• Exercise requirements: Search the records for the string "softplus", then copy each line where it appears.
⟨
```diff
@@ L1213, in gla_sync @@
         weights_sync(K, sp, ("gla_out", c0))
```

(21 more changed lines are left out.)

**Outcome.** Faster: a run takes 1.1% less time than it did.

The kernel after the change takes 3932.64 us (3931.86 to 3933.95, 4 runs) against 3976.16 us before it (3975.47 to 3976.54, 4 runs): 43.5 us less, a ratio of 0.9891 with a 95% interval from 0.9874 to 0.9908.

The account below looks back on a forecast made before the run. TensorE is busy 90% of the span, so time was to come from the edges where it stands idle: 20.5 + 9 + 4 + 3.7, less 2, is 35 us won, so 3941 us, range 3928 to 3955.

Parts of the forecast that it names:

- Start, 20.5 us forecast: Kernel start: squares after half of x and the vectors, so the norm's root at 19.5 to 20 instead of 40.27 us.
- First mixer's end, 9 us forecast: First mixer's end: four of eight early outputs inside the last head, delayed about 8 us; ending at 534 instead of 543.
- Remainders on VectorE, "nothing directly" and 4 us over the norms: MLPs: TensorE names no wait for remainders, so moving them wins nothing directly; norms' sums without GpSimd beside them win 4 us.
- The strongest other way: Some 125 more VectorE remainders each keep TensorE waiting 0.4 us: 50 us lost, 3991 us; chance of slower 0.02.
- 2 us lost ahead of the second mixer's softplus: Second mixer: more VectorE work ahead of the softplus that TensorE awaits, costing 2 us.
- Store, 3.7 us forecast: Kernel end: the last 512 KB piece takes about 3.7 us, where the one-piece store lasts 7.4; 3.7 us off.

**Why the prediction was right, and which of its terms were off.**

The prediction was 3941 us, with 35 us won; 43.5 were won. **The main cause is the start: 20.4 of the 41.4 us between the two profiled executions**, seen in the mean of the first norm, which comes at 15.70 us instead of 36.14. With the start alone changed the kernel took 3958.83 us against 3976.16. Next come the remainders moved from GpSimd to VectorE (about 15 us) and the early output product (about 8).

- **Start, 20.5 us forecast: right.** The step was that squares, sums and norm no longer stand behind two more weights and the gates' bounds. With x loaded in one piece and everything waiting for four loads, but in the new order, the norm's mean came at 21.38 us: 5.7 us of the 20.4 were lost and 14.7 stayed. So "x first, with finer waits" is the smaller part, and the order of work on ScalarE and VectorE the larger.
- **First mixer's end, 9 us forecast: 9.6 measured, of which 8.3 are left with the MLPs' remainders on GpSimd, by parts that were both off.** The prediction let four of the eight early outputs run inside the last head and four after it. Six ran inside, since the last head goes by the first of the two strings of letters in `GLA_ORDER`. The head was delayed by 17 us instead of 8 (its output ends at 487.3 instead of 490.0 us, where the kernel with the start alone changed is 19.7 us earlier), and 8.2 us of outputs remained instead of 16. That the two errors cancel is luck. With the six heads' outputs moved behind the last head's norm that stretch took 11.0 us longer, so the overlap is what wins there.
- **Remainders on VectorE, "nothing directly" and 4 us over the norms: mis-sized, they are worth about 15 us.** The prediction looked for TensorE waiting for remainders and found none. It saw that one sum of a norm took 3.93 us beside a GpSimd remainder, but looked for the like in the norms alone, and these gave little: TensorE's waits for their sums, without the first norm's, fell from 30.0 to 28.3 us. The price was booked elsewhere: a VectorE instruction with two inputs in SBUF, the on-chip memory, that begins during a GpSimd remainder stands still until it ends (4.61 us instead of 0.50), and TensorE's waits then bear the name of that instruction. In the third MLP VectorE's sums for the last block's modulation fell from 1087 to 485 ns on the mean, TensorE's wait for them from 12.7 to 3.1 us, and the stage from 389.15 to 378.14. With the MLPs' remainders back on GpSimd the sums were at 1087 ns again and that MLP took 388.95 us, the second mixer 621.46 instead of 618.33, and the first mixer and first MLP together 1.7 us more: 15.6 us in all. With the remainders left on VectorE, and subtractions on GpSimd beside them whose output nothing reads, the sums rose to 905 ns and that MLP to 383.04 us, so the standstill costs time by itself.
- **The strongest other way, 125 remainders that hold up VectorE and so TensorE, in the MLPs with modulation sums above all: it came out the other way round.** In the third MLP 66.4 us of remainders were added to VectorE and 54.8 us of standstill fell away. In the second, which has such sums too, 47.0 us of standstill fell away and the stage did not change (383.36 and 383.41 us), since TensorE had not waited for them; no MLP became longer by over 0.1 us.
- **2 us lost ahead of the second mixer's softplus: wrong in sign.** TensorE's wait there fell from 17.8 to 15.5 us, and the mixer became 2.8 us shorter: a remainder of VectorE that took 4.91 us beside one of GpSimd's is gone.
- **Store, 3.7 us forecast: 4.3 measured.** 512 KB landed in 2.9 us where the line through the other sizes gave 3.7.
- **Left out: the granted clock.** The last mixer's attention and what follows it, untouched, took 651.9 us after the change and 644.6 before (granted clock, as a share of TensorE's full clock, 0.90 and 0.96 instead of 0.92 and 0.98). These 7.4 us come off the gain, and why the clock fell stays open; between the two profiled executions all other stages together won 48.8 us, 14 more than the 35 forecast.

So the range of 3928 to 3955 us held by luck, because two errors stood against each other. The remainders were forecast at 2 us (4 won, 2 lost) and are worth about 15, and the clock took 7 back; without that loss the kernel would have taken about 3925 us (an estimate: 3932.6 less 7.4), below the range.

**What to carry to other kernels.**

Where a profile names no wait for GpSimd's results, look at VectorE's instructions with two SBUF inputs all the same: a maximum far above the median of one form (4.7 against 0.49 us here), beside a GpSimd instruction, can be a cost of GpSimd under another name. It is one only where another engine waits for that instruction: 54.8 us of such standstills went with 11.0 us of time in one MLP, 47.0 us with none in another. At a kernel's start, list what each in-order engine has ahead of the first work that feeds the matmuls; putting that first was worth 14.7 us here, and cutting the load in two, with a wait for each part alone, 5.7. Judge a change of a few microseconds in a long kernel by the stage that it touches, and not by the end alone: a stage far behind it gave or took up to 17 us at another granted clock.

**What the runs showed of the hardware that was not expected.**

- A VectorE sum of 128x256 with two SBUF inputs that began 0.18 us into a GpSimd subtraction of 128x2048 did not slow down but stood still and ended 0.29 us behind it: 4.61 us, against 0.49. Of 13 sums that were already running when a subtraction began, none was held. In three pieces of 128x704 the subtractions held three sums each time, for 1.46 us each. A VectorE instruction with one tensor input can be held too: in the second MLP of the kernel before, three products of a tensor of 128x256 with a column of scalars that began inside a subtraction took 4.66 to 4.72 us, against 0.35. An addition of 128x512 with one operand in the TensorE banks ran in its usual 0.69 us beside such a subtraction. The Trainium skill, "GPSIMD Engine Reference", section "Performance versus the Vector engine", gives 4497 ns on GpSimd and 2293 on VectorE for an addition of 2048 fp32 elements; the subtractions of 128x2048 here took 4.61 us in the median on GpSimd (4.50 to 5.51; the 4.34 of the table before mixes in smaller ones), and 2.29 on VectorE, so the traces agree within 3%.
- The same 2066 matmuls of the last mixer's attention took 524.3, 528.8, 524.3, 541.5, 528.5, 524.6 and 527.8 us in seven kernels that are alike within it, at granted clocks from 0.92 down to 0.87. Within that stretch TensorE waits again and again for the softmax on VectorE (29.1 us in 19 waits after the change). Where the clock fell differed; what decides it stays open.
⟩
⟨
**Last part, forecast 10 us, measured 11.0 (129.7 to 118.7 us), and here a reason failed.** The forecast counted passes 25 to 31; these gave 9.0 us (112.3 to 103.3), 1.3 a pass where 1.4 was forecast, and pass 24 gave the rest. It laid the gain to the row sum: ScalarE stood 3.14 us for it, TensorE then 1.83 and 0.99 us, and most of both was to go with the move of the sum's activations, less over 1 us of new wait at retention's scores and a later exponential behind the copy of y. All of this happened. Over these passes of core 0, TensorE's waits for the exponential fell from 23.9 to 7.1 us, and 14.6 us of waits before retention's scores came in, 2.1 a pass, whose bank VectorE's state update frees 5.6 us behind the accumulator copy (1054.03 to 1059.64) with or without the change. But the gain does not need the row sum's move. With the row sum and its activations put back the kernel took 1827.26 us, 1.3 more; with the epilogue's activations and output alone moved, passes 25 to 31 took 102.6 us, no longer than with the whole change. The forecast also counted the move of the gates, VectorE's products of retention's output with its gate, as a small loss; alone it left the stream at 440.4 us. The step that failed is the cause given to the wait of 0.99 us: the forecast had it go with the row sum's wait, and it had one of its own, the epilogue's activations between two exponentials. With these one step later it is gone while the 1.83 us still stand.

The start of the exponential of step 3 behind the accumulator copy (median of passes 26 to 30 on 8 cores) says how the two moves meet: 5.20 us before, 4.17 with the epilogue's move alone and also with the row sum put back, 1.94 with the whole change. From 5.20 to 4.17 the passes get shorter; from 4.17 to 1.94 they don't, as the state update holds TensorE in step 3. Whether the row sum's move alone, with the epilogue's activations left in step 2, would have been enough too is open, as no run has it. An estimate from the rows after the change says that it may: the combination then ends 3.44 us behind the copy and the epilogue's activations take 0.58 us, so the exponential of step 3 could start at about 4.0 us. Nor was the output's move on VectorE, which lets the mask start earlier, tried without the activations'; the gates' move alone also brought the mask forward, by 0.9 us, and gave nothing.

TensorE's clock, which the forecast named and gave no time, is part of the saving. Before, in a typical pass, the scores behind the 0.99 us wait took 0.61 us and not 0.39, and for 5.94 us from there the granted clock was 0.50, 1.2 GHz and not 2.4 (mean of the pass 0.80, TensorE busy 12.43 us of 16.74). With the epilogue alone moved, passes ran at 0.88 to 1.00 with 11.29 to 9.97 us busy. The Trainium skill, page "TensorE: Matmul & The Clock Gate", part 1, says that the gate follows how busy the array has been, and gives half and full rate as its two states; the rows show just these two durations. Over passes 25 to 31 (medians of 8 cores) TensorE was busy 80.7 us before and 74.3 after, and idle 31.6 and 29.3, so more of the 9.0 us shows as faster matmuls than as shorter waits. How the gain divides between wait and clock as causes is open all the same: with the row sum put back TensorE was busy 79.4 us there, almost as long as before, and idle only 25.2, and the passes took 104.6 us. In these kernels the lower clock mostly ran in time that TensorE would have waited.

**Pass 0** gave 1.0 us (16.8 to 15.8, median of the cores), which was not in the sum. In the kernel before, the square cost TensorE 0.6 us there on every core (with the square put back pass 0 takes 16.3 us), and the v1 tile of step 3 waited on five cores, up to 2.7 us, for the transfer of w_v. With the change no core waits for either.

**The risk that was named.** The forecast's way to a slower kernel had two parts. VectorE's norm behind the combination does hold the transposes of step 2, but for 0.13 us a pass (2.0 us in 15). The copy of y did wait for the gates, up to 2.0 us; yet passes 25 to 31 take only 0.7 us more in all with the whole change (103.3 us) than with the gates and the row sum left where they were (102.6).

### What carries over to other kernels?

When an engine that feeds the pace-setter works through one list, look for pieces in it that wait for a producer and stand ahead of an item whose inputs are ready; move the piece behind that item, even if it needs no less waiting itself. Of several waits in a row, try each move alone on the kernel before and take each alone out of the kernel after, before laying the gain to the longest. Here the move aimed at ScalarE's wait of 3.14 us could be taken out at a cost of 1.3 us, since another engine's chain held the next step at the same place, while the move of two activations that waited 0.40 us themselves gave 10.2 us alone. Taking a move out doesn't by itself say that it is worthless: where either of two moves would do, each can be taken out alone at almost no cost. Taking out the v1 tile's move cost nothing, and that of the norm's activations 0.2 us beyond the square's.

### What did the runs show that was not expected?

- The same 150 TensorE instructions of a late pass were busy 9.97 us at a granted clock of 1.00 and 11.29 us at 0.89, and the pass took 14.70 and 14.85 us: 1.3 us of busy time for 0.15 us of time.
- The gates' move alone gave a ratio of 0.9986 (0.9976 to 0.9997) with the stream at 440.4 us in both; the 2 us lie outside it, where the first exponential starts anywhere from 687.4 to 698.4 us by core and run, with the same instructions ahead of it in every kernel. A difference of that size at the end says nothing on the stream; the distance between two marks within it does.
⟩
⟨
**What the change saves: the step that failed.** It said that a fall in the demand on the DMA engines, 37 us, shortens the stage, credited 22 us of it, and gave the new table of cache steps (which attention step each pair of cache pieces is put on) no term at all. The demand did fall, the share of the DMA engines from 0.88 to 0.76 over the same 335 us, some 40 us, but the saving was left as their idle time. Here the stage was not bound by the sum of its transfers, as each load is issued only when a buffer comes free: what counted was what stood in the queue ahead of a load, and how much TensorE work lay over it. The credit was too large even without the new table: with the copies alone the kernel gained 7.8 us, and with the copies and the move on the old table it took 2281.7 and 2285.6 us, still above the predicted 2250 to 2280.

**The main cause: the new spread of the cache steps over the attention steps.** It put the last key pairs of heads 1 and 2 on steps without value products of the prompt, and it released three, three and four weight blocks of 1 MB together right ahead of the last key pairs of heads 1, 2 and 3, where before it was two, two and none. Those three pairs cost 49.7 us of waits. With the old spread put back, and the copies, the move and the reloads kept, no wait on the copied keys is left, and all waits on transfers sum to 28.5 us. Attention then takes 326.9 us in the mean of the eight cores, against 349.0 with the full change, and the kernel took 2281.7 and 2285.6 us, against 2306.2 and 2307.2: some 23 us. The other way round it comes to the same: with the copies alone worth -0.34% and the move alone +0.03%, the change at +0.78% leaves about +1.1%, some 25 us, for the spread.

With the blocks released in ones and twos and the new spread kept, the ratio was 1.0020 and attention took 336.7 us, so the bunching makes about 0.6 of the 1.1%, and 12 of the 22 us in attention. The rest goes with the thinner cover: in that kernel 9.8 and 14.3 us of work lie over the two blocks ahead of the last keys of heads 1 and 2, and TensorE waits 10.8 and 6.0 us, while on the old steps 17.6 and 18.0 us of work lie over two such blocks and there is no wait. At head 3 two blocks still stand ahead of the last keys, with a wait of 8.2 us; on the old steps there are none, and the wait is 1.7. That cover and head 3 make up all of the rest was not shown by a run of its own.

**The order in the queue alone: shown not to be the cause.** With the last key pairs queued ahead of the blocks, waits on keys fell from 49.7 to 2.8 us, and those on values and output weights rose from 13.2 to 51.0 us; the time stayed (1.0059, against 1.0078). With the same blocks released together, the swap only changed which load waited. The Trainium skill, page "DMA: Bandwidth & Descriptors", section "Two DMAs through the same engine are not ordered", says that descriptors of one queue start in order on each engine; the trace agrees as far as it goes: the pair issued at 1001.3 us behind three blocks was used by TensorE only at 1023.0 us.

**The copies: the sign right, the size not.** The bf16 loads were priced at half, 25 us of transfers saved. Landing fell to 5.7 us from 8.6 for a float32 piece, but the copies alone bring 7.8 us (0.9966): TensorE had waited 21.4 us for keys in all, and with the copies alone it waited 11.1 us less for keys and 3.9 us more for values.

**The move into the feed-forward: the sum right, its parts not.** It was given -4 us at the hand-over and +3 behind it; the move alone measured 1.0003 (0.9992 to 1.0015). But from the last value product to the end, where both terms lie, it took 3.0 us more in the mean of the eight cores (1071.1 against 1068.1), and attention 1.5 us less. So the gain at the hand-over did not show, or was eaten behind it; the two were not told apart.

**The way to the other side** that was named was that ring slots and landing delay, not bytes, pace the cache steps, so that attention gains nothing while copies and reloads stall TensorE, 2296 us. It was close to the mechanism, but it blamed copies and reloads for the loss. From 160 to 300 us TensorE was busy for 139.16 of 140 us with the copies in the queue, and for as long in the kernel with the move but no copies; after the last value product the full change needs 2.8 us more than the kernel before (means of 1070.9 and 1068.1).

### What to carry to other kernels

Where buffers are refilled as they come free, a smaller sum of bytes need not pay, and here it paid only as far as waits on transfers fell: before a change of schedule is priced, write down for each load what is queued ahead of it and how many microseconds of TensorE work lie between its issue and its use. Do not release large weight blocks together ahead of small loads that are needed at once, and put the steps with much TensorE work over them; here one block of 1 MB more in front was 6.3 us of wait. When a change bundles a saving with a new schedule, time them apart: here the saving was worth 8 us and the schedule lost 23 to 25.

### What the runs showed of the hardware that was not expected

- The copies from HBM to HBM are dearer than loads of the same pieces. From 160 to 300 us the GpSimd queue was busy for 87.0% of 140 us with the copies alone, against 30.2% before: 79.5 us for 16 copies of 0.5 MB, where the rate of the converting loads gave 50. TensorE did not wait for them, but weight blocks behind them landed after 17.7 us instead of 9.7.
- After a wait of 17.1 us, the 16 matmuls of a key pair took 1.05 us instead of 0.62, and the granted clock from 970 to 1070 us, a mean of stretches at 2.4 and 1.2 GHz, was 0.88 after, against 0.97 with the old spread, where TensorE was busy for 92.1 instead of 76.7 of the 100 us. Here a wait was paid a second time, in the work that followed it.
⟩
• Expected answer:
- 2 us lost ahead of the second mixer's softplus: Second mixer: more VectorE work ahead of the softplus that TensorE awaits, costing 2 us.
- **2 us lost ahead of the second mixer's softplus: wrong in sign.** TensorE's wait there fell from 17.8 to 15.5 us, and the mixer became 2.8 us shorter: a remainder of VectorE that took 4.91 us beside one of GpSimd's is gone.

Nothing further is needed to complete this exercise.